======== DATA SHOWN ========

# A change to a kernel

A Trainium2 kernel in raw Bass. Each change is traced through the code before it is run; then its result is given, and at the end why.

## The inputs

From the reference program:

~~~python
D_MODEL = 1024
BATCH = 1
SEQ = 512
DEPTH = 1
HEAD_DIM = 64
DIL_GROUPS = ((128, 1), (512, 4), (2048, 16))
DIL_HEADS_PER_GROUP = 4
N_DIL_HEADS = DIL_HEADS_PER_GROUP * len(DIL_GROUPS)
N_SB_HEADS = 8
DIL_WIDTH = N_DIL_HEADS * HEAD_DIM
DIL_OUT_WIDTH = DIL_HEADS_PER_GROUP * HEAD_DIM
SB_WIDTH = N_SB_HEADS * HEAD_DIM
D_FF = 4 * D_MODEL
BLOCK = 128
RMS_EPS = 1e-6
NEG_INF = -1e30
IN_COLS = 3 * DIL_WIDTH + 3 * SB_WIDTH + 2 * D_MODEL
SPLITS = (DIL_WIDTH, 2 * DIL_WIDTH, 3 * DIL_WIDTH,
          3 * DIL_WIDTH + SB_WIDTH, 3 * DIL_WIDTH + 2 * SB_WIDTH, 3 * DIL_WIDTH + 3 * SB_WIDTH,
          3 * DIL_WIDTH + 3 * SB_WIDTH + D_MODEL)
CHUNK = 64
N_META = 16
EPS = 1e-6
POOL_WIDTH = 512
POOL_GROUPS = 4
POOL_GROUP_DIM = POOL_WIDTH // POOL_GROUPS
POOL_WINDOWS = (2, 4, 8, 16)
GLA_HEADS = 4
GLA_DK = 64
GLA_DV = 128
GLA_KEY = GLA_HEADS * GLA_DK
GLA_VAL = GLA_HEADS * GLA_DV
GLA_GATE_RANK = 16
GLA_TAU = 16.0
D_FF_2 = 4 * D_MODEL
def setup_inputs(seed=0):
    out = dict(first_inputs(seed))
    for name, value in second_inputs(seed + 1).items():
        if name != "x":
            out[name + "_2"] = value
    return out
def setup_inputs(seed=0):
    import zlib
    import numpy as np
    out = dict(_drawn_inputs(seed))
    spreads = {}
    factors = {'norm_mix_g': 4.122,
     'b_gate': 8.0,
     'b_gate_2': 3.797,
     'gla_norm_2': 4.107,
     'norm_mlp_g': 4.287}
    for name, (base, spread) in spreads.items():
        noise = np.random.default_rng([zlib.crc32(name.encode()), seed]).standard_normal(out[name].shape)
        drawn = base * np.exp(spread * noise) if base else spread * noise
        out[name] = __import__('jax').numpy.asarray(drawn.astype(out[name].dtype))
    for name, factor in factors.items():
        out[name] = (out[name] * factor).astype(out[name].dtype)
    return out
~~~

========
======== DATA SHOWN ========

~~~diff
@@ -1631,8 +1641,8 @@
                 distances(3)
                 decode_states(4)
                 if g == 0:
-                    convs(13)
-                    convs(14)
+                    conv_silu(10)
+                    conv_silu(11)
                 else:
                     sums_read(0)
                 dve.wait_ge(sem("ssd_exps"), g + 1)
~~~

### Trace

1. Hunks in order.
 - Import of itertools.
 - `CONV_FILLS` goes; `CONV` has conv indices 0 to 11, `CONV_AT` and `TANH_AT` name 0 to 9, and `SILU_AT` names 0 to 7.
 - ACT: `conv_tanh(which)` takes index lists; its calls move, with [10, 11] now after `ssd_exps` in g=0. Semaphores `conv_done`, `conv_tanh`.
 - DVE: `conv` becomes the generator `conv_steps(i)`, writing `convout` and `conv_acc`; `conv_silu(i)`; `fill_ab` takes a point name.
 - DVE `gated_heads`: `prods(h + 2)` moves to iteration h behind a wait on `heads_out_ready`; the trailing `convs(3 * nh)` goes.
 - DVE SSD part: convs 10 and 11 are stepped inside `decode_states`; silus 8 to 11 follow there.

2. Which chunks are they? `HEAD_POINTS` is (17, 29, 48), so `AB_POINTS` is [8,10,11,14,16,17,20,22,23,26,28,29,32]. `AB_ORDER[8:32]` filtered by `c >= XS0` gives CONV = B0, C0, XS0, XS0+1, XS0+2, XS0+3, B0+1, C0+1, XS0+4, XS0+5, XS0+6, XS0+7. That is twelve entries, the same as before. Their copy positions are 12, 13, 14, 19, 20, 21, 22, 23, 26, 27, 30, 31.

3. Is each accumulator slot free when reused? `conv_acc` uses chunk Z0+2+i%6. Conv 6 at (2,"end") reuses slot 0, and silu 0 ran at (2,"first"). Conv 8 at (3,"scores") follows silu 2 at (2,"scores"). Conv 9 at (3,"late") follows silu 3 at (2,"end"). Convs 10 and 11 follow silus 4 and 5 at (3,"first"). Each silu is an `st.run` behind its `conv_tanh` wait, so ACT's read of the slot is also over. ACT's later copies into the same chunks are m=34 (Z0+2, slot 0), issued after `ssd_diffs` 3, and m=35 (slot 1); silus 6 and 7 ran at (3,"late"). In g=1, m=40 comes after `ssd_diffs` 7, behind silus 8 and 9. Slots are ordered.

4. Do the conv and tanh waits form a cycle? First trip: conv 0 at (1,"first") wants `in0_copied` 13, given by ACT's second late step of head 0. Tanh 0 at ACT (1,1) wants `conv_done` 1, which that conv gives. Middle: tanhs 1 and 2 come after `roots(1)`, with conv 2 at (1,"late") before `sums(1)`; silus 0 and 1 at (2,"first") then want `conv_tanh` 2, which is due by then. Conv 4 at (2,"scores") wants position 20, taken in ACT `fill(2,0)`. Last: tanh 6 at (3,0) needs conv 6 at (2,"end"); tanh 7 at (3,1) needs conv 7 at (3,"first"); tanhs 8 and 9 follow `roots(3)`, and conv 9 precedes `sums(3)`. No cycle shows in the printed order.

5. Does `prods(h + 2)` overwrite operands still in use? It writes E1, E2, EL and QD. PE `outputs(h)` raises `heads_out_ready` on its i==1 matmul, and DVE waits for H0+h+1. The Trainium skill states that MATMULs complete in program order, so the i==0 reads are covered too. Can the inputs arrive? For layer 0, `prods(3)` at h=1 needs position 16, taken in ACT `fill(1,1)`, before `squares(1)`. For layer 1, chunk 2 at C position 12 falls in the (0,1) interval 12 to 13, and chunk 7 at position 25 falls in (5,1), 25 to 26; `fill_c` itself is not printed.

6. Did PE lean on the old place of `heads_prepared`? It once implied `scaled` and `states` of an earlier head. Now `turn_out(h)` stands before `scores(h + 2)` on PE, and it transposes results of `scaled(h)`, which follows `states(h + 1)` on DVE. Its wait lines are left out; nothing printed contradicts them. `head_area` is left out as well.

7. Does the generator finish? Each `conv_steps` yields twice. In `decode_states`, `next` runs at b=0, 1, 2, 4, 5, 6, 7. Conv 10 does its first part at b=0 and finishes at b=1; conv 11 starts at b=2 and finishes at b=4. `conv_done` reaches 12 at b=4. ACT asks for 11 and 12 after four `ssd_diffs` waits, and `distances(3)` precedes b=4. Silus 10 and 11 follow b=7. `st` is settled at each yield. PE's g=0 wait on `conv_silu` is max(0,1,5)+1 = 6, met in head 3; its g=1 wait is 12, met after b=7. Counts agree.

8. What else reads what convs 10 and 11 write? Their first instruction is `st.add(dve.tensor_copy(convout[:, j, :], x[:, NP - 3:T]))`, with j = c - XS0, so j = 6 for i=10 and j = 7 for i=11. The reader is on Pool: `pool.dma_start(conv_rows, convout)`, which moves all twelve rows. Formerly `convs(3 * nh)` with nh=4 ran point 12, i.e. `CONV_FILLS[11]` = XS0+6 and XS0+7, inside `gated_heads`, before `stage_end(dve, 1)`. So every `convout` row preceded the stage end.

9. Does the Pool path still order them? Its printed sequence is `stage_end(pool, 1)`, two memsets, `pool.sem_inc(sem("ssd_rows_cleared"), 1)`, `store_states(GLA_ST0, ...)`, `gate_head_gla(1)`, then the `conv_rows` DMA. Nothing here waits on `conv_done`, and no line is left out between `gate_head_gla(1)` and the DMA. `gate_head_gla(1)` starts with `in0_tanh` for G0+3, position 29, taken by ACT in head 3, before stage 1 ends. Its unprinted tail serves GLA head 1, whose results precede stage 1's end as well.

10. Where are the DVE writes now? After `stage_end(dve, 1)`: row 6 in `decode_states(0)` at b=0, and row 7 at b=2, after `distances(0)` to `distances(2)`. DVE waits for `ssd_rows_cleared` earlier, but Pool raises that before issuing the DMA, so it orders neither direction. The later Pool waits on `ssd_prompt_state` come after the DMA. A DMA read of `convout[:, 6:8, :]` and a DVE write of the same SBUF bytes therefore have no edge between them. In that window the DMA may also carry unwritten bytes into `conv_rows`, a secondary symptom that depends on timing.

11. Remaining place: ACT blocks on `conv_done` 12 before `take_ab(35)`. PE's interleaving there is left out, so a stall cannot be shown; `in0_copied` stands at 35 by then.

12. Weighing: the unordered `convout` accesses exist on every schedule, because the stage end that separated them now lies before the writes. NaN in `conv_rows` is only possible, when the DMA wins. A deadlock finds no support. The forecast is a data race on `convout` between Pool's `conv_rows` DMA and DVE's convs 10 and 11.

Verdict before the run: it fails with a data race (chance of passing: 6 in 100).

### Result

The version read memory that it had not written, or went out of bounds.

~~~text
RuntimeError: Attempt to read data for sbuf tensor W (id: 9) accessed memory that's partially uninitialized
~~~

========
======== DATA SHOWN ========

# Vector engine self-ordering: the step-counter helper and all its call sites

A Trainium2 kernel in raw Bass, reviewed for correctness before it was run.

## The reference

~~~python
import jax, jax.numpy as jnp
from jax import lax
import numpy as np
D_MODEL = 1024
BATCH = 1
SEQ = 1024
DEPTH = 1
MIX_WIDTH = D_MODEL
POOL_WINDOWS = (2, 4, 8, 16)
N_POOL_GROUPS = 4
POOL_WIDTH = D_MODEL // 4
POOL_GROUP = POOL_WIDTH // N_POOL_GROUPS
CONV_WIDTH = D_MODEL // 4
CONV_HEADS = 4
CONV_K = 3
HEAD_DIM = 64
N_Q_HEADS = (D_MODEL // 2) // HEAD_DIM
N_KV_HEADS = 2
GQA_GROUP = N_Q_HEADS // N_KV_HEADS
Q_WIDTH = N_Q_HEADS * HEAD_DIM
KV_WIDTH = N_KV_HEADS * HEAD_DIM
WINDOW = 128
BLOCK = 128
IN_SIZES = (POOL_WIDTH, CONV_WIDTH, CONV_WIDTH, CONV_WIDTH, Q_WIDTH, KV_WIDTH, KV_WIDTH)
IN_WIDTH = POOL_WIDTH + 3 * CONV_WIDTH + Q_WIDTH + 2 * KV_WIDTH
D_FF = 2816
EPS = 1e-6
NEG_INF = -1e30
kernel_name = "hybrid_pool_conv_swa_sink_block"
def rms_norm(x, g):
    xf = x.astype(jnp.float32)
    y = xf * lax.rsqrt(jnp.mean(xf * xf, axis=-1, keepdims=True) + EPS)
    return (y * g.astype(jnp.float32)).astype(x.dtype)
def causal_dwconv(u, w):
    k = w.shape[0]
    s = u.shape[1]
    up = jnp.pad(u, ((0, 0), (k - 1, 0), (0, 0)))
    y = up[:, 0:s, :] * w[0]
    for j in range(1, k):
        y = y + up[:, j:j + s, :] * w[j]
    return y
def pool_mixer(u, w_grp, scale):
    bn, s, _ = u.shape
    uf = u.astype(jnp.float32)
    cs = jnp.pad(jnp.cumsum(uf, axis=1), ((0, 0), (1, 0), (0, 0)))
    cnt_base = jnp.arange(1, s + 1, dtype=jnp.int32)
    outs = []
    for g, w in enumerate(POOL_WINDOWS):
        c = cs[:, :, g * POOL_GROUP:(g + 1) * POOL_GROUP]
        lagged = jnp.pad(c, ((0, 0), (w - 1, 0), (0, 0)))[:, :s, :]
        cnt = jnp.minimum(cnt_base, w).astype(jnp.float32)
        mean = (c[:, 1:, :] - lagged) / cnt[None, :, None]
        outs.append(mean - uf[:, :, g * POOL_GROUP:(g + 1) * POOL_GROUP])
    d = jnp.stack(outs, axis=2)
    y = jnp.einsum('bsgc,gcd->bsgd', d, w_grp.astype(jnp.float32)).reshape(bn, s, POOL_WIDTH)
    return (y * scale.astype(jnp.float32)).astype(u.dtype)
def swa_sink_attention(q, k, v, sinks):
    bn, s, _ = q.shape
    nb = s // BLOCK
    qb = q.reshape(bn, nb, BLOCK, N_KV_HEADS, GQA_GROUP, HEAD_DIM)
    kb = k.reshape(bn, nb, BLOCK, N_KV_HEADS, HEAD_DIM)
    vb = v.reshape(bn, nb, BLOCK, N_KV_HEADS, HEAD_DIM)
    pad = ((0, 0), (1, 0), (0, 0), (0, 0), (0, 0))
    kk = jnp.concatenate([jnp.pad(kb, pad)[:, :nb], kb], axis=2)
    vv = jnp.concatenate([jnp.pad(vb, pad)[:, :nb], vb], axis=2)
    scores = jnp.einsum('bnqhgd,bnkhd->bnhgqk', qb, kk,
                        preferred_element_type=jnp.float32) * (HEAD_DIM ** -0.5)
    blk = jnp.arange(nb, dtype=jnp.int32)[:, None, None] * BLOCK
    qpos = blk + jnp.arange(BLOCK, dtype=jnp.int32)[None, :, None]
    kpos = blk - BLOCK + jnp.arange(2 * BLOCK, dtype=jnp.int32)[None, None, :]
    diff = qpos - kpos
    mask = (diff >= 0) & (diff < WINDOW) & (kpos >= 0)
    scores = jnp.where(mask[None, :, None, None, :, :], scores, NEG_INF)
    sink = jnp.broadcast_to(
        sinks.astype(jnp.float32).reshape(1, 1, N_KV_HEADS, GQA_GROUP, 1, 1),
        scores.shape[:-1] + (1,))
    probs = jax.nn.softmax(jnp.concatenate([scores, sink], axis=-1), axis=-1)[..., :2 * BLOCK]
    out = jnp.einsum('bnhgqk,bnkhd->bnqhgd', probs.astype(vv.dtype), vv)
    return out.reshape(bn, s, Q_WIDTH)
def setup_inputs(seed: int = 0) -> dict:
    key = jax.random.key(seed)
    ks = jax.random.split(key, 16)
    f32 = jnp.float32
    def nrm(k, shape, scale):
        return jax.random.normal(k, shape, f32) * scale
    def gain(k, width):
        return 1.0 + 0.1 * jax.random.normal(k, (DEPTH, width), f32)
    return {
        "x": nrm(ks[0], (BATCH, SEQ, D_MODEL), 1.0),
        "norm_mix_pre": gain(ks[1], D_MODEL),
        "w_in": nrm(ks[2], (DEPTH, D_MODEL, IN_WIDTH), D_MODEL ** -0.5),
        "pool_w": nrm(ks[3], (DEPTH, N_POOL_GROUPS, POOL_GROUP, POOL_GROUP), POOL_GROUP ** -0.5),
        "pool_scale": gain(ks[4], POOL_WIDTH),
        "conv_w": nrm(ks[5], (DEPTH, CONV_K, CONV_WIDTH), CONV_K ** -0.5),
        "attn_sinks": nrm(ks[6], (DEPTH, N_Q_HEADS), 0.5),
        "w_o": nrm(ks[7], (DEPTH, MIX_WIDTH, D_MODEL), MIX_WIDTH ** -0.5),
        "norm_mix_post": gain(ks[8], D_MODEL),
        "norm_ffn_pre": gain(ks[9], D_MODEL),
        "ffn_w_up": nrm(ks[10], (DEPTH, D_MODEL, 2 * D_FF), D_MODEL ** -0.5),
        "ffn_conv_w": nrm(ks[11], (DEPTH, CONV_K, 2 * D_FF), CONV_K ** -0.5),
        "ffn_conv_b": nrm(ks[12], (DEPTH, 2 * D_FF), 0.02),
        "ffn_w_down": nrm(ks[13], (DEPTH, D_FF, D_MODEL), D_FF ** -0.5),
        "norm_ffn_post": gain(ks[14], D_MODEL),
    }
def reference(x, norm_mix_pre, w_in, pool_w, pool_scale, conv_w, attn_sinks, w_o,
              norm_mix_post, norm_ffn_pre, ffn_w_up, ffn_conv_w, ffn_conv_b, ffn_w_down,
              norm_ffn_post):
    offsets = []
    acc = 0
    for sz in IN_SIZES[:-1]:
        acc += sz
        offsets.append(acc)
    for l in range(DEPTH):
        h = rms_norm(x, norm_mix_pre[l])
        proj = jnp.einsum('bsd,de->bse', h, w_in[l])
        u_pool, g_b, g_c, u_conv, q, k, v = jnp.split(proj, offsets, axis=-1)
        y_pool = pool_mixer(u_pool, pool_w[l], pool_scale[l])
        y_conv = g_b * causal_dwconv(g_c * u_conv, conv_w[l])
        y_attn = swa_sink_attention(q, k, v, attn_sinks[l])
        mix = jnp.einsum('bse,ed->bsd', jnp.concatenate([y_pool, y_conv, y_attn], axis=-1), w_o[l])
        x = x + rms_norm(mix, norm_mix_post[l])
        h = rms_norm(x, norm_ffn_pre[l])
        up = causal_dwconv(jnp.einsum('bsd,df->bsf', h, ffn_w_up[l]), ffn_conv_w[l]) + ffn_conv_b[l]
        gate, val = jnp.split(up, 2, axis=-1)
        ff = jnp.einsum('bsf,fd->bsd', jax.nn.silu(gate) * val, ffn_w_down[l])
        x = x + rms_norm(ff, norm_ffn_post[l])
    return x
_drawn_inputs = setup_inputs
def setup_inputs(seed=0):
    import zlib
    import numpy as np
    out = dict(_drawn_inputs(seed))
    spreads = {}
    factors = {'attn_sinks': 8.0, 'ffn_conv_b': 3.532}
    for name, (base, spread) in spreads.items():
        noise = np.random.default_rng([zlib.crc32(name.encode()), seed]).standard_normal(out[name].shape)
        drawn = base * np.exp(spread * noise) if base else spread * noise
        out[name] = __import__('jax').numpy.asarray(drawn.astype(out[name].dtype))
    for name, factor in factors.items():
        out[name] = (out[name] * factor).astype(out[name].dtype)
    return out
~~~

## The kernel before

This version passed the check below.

========

WORK TO BE COMPLETED
Gather each line in these records that contains the string "between".

RESPONSE TO THE EXERCISE
9. Does the Pool path still order them? Its printed sequence is `stage_end(pool, 1)`, two memsets, `pool.sem_inc(sem("ssd_rows_cleared"), 1)`, `store_states(GLA_ST0, ...)`, `gate_head_gla(1)`, then the `conv_rows` DMA. Nothing here waits on `conv_done`, and no line is left out between `gate_head_gla(1)` and the DMA. `gate_head_gla(1)` starts with `in0_tanh` for G0+3, position 29, taken by ACT in head 3, before stage 1 ends. Its unprinted tail serves GLA head 1, whose results precede stage 1's end as well.
10. Where are the DVE writes now? After `stage_end(dve, 1)`: row 6 in `decode_states(0)` at b=0, and row 7 at b=2, after `distances(0)` to `distances(2)`. DVE waits for `ssd_rows_cleared` earlier, but Pool raises that before issuing the DMA, so it orders neither direction. The later Pool waits on `ssd_prompt_state` come after the DMA. A DMA read of `convout[:, 6:8, :]` and a DVE write of the same SBUF bytes therefore have no edge between them. In that window the DMA may also carry unwritten bytes into `conv_rows`, a secondary symptom that depends on timing.
12. Weighing: the unordered `convout` accesses exist on every schedule, because the stage end that separated them now lies before the writes. NaN in `conv_rows` is only possible, when the DMA wins. A deadlock finds no support. The forecast is a data race on `convout` between Pool's `conv_rows` DMA and DVE's convs 10 and 11.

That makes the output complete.